━━ Study material ━━

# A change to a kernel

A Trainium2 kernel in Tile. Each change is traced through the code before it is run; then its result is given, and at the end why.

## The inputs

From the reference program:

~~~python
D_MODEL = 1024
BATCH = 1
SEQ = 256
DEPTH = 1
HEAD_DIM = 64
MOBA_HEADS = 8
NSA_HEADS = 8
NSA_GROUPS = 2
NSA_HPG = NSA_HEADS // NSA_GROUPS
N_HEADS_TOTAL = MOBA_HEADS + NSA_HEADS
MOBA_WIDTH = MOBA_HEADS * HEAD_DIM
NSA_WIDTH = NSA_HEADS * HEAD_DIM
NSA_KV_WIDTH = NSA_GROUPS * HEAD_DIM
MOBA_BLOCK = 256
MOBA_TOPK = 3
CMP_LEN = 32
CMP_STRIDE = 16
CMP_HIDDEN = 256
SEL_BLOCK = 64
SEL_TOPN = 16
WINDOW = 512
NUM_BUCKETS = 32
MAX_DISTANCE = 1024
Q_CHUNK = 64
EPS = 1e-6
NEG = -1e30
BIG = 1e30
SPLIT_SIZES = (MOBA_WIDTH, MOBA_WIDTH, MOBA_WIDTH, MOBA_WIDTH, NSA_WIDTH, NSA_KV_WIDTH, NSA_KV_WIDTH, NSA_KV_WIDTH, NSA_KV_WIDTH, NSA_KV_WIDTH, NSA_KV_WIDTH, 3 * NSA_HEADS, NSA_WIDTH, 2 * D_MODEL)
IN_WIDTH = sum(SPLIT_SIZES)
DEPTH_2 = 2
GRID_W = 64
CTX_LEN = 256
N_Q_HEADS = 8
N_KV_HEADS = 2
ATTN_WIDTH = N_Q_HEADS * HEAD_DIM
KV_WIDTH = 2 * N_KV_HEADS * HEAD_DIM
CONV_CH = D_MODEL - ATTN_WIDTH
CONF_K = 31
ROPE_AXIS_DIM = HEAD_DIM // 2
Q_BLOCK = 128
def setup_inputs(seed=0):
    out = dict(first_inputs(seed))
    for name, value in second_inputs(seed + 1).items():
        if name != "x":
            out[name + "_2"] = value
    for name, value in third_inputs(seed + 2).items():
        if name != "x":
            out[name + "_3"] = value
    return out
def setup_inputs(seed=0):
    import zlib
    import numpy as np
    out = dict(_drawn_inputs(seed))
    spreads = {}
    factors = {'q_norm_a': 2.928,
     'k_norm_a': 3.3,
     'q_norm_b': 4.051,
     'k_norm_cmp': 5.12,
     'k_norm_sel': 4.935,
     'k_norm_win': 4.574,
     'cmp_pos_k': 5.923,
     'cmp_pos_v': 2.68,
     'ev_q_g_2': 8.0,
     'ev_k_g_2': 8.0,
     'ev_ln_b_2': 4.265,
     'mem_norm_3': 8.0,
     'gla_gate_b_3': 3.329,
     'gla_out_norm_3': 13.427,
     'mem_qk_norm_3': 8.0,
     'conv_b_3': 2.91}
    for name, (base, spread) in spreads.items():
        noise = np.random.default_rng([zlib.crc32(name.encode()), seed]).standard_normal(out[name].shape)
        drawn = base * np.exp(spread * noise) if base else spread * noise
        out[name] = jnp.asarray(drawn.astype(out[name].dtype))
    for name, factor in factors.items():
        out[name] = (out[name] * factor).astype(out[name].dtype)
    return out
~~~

━━━

— Task description —
Once you have read the data, copy all of it out exactly.

— Solution to this exercise —
# A change to a kernel

A Trainium2 kernel in Tile. Each change is traced through the code before it is run; then its result is given, and at the end why.

## The inputs

From the reference program:

~~~python
D_MODEL = 1024
BATCH = 1
SEQ = 256
DEPTH = 1
HEAD_DIM = 64
MOBA_HEADS = 8
NSA_HEADS = 8
NSA_GROUPS = 2
NSA_HPG = NSA_HEADS // NSA_GROUPS
N_HEADS_TOTAL = MOBA_HEADS + NSA_HEADS
MOBA_WIDTH = MOBA_HEADS * HEAD_DIM
NSA_WIDTH = NSA_HEADS * HEAD_DIM
NSA_KV_WIDTH = NSA_GROUPS * HEAD_DIM
MOBA_BLOCK = 256
MOBA_TOPK = 3
CMP_LEN = 32
CMP_STRIDE = 16
CMP_HIDDEN = 256
SEL_BLOCK = 64
SEL_TOPN = 16
WINDOW = 512
NUM_BUCKETS = 32
MAX_DISTANCE = 1024
Q_CHUNK = 64
EPS = 1e-6
NEG = -1e30
BIG = 1e30
SPLIT_SIZES = (MOBA_WIDTH, MOBA_WIDTH, MOBA_WIDTH, MOBA_WIDTH, NSA_WIDTH, NSA_KV_WIDTH, NSA_KV_WIDTH, NSA_KV_WIDTH, NSA_KV_WIDTH, NSA_KV_WIDTH, NSA_KV_WIDTH, 3 * NSA_HEADS, NSA_WIDTH, 2 * D_MODEL)
IN_WIDTH = sum(SPLIT_SIZES)
DEPTH_2 = 2
GRID_W = 64
CTX_LEN = 256
N_Q_HEADS = 8
N_KV_HEADS = 2
ATTN_WIDTH = N_Q_HEADS * HEAD_DIM
KV_WIDTH = 2 * N_KV_HEADS * HEAD_DIM
CONV_CH = D_MODEL - ATTN_WIDTH
CONF_K = 31
ROPE_AXIS_DIM = HEAD_DIM // 2
Q_BLOCK = 128
def setup_inputs(seed=0):
    out = dict(first_inputs(seed))
    for name, value in second_inputs(seed + 1).items():
        if name != "x":
            out[name + "_2"] = value
    for name, value in third_inputs(seed + 2).items():
        if name != "x":
            out[name + "_3"] = value
    return out
def setup_inputs(seed=0):
    import zlib
    import numpy as np
    out = dict(_drawn_inputs(seed))
    spreads = {}
    factors = {'q_norm_a': 2.928,
     'k_norm_a': 3.3,
     'q_norm_b': 4.051,
     'k_norm_cmp': 5.12,
     'k_norm_sel': 4.935,
     'k_norm_win': 4.574,
     'cmp_pos_k': 5.923,
     'cmp_pos_v': 2.68,
     'ev_q_g_2': 8.0,
     'ev_k_g_2': 8.0,
     'ev_ln_b_2': 4.265,
     'mem_norm_3': 8.0,
     'gla_gate_b_3': 3.329,
     'gla_out_norm_3': 13.427,
     'mem_qk_norm_3': 8.0,
     'conv_b_3': 2.91}
    for name, (base, spread) in spreads.items():
        noise = np.random.default_rng([zlib.crc32(name.encode()), seed]).standard_normal(out[name].shape)
        drawn = base * np.exp(spread * noise) if base else spread * noise
        out[name] = jnp.asarray(drawn.astype(out[name].dtype))
    for name, factor in factors.items():
        out[name] = (out[name] * factor).astype(out[name].dtype)
    return out
~~~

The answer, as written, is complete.